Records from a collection
········
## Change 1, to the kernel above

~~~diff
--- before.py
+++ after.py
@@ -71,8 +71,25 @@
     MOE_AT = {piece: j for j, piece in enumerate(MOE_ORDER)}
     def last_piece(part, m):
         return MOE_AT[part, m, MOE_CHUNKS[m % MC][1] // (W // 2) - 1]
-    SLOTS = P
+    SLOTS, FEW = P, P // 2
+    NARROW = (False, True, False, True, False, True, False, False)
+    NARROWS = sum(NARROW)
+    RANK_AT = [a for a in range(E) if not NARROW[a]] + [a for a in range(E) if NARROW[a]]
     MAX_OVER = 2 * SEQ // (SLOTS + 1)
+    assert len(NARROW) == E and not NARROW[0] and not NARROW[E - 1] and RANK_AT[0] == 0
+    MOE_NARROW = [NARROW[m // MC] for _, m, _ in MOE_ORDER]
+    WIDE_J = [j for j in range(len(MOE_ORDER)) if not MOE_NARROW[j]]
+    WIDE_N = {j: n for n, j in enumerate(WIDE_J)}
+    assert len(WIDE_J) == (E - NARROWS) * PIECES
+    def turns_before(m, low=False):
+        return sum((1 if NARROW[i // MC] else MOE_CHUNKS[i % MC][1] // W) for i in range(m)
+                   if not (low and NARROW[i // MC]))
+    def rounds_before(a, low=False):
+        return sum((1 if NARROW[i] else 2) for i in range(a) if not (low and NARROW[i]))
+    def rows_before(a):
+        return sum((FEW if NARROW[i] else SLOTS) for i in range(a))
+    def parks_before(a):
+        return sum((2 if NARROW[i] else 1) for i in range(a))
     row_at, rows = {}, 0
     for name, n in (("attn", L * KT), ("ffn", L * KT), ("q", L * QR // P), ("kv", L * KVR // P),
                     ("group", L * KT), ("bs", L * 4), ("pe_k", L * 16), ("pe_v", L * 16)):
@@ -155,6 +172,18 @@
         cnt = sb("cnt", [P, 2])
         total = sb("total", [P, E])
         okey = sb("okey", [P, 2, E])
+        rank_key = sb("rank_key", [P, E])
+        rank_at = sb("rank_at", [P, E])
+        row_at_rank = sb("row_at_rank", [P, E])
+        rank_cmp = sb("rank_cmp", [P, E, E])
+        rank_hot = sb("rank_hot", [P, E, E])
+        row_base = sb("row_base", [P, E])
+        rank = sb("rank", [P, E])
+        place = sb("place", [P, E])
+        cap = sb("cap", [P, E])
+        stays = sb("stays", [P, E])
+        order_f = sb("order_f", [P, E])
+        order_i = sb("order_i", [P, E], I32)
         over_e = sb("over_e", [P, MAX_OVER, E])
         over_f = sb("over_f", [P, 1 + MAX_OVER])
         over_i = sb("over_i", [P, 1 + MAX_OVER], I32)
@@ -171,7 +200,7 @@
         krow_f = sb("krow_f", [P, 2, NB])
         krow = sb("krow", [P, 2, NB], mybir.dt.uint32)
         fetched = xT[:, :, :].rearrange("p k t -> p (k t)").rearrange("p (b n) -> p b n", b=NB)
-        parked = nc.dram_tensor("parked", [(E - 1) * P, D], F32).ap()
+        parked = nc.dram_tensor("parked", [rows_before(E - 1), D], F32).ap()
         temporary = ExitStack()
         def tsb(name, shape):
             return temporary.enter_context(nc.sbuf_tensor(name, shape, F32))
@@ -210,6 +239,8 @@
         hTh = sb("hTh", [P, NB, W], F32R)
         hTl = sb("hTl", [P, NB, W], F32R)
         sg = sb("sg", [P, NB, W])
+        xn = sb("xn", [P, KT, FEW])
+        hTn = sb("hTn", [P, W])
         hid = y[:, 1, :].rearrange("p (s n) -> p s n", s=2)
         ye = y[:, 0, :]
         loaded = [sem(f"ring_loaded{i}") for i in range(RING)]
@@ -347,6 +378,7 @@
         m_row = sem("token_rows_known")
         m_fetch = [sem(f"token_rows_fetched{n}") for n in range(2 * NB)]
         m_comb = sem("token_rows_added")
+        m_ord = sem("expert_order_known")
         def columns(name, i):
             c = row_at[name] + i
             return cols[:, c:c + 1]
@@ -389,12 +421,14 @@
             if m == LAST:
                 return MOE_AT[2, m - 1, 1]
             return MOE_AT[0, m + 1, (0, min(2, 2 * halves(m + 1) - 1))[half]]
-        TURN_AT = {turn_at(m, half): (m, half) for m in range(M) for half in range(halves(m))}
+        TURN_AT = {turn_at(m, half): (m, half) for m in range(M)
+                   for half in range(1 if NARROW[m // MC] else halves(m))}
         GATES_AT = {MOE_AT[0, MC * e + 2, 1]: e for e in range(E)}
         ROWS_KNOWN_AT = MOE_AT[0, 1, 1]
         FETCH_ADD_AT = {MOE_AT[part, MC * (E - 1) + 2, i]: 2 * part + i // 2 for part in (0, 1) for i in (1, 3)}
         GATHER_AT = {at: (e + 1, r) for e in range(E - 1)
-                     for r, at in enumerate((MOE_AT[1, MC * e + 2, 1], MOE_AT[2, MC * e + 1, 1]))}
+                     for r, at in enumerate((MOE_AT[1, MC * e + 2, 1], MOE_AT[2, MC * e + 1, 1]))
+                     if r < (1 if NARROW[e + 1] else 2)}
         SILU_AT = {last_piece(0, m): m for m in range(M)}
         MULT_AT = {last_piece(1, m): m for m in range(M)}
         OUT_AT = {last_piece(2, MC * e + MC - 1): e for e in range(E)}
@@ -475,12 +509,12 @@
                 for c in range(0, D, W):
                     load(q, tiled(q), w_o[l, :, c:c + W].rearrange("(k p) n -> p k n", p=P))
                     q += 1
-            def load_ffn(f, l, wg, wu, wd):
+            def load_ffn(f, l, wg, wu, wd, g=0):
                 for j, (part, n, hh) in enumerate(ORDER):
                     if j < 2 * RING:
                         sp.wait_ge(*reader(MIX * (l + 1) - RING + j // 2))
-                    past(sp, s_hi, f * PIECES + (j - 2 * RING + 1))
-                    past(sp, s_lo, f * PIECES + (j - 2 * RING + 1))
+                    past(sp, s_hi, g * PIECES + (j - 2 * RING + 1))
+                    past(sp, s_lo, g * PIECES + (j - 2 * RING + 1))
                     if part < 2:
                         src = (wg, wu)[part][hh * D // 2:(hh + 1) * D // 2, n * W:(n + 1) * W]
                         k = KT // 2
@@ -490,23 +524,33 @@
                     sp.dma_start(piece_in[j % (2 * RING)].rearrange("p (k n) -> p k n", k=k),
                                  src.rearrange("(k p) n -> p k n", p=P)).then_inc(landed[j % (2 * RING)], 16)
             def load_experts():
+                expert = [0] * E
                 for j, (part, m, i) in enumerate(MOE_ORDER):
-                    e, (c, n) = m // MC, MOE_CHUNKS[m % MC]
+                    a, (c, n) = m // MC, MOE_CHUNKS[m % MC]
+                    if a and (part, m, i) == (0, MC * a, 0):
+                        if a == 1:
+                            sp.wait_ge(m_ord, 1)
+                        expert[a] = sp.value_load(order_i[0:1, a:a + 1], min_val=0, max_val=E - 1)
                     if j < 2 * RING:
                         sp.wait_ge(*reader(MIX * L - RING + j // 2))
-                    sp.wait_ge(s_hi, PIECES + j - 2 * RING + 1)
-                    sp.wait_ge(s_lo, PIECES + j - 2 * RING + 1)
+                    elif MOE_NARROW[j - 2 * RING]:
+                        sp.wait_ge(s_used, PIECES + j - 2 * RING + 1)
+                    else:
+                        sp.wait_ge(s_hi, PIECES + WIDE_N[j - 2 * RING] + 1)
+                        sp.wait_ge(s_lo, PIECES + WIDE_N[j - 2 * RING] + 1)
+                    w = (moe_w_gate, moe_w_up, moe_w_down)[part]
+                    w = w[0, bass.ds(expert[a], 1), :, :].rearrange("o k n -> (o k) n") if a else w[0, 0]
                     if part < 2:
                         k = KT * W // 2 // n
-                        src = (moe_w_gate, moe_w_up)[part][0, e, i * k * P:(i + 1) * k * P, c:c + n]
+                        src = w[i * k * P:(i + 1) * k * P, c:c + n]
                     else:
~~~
········
#### WHAT YOU WILL DO:
The line containing "else w[0, 0]" and every line after it, up to and including the last line of the records, should be reproduced exactly, with nothing else.

#### SOLUTION:
+                    w = w[0, bass.ds(expert[a], 1), :, :].rearrange("o k n -> (o k) n") if a else w[0, 0]
                     if part < 2:
                         k = KT * W // 2 // n
-                        src = (moe_w_gate, moe_w_up)[part][0, e, i * k * P:(i + 1) * k * P, c:c + n]
+                        src = w[i * k * P:(i + 1) * k * P, c:c + n]
                     else:
~~~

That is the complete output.